• Problem description:
The response should be a faithful copy of every record, with nothing left out.

• Data shown:
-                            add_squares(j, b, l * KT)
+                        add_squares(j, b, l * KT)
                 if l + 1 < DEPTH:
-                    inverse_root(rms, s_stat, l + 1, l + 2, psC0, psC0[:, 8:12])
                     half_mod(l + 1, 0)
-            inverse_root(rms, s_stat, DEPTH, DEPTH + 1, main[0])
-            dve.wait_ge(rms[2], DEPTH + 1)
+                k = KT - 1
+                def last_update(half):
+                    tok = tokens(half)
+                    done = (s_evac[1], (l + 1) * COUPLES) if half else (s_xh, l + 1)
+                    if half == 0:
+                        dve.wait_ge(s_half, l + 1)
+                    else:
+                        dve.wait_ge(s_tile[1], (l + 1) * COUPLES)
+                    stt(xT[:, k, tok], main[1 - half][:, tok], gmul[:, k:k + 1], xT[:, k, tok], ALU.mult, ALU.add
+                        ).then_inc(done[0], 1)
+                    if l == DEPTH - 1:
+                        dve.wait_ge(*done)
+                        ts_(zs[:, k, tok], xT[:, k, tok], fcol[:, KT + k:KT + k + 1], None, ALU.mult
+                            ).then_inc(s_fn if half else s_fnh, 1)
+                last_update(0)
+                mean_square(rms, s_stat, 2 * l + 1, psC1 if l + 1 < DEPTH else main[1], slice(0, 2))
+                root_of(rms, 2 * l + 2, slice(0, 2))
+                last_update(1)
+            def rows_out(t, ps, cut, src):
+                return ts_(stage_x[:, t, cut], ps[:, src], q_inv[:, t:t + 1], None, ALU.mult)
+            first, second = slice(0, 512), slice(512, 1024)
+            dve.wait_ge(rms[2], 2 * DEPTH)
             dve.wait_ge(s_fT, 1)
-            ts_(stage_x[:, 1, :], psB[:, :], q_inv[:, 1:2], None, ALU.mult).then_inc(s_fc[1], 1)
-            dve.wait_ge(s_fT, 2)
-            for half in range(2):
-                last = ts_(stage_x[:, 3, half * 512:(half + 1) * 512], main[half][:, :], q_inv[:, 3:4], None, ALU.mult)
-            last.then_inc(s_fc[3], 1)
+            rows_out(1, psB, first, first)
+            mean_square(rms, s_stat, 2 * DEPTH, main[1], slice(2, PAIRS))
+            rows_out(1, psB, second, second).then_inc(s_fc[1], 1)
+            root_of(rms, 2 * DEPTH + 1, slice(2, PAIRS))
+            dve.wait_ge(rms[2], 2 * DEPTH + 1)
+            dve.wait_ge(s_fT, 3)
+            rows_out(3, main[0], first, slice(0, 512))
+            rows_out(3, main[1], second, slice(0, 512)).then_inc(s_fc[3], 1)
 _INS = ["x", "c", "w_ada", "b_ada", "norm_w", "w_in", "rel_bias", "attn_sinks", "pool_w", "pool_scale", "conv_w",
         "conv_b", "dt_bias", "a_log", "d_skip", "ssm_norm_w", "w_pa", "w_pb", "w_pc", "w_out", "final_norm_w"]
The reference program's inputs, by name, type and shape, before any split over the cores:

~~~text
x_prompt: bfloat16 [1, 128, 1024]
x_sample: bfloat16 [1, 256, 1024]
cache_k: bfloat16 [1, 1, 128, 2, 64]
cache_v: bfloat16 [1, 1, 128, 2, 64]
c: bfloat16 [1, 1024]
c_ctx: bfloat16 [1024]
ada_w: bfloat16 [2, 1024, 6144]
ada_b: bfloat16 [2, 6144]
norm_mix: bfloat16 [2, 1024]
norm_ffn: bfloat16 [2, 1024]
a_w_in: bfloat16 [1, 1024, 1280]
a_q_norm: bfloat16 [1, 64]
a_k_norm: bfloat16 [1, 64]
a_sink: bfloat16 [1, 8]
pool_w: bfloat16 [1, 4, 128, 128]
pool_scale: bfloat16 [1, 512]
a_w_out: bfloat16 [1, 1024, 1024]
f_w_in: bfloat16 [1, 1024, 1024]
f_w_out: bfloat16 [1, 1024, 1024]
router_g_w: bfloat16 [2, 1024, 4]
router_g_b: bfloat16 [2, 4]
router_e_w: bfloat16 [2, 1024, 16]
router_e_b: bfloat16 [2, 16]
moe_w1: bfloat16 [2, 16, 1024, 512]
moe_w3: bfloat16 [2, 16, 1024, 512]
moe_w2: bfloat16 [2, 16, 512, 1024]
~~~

• Reply:
-                            add_squares(j, b, l * KT)
+                        add_squares(j, b, l * KT)
                 if l + 1 < DEPTH:
-                    inverse_root(rms, s_stat, l + 1, l + 2, psC0, psC0[:, 8:12])
                     half_mod(l + 1, 0)
-            inverse_root(rms, s_stat, DEPTH, DEPTH + 1, main[0])
-            dve.wait_ge(rms[2], DEPTH + 1)
+                k = KT - 1
+                def last_update(half):
+                    tok = tokens(half)
+                    done = (s_evac[1], (l + 1) * COUPLES) if half else (s_xh, l + 1)
+                    if half == 0:
+                        dve.wait_ge(s_half, l + 1)
+                    else:
+                        dve.wait_ge(s_tile[1], (l + 1) * COUPLES)
+                    stt(xT[:, k, tok], main[1 - half][:, tok], gmul[:, k:k + 1], xT[:, k, tok], ALU.mult, ALU.add
+                        ).then_inc(done[0], 1)
+                    if l == DEPTH - 1:
+                        dve.wait_ge(*done)
+                        ts_(zs[:, k, tok], xT[:, k, tok], fcol[:, KT + k:KT + k + 1], None, ALU.mult
+                            ).then_inc(s_fn if half else s_fnh, 1)
+                last_update(0)
+                mean_square(rms, s_stat, 2 * l + 1, psC1 if l + 1 < DEPTH else main[1], slice(0, 2))
+                root_of(rms, 2 * l + 2, slice(0, 2))
+                last_update(1)
+            def rows_out(t, ps, cut, src):
+                return ts_(stage_x[:, t, cut], ps[:, src], q_inv[:, t:t + 1], None, ALU.mult)
+            first, second = slice(0, 512), slice(512, 1024)
+            dve.wait_ge(rms[2], 2 * DEPTH)
             dve.wait_ge(s_fT, 1)
-            ts_(stage_x[:, 1, :], psB[:, :], q_inv[:, 1:2], None, ALU.mult).then_inc(s_fc[1], 1)
-            dve.wait_ge(s_fT, 2)
-            for half in range(2):
-                last = ts_(stage_x[:, 3, half * 512:(half + 1) * 512], main[half][:, :], q_inv[:, 3:4], None, ALU.mult)
-            last.then_inc(s_fc[3], 1)
+            rows_out(1, psB, first, first)
+            mean_square(rms, s_stat, 2 * DEPTH, main[1], slice(2, PAIRS))
+            rows_out(1, psB, second, second).then_inc(s_fc[1], 1)
+            root_of(rms, 2 * DEPTH + 1, slice(2, PAIRS))
+            dve.wait_ge(rms[2], 2 * DEPTH + 1)
+            dve.wait_ge(s_fT, 3)
+            rows_out(3, main[0], first, slice(0, 512))
+            rows_out(3, main[1], second, slice(0, 512)).then_inc(s_fc[3], 1)
 _INS = ["x", "c", "w_ada", "b_ada", "norm_w", "w_in", "rel_bias", "attn_sinks", "pool_w", "pool_scale", "conv_w",
         "conv_b", "dt_bias", "a_log", "d_skip", "ssm_norm_w", "w_pa", "w_pb", "w_pc", "w_out", "final_norm_w"]
The reference program's inputs, by name, type and shape, before any split over the cores:

~~~text
x_prompt: bfloat16 [1, 128, 1024]
x_sample: bfloat16 [1, 256, 1024]
cache_k: bfloat16 [1, 1, 128, 2, 64]
cache_v: bfloat16 [1, 1, 128, 2, 64]
c: bfloat16 [1, 1024]
c_ctx: bfloat16 [1024]
ada_w: bfloat16 [2, 1024, 6144]
ada_b: bfloat16 [2, 6144]
norm_mix: bfloat16 [2, 1024]
norm_ffn: bfloat16 [2, 1024]
a_w_in: bfloat16 [1, 1024, 1280]
a_q_norm: bfloat16 [1, 64]
a_k_norm: bfloat16 [1, 64]
a_sink: bfloat16 [1, 8]
pool_w: bfloat16 [1, 4, 128, 128]
pool_scale: bfloat16 [1, 512]
a_w_out: bfloat16 [1, 1024, 1024]
f_w_in: bfloat16 [1, 1024, 1024]
f_w_out: bfloat16 [1, 1024, 1024]
router_g_w: bfloat16 [2, 1024, 4]
router_g_b: bfloat16 [2, 4]
router_e_w: bfloat16 [2, 1024, 16]
router_e_b: bfloat16 [2, 16]
moe_w1: bfloat16 [2, 16, 1024, 512]
moe_w3: bfloat16 [2, 16, 1024, 512]
moe_w2: bfloat16 [2, 16, 512, 1024]
~~~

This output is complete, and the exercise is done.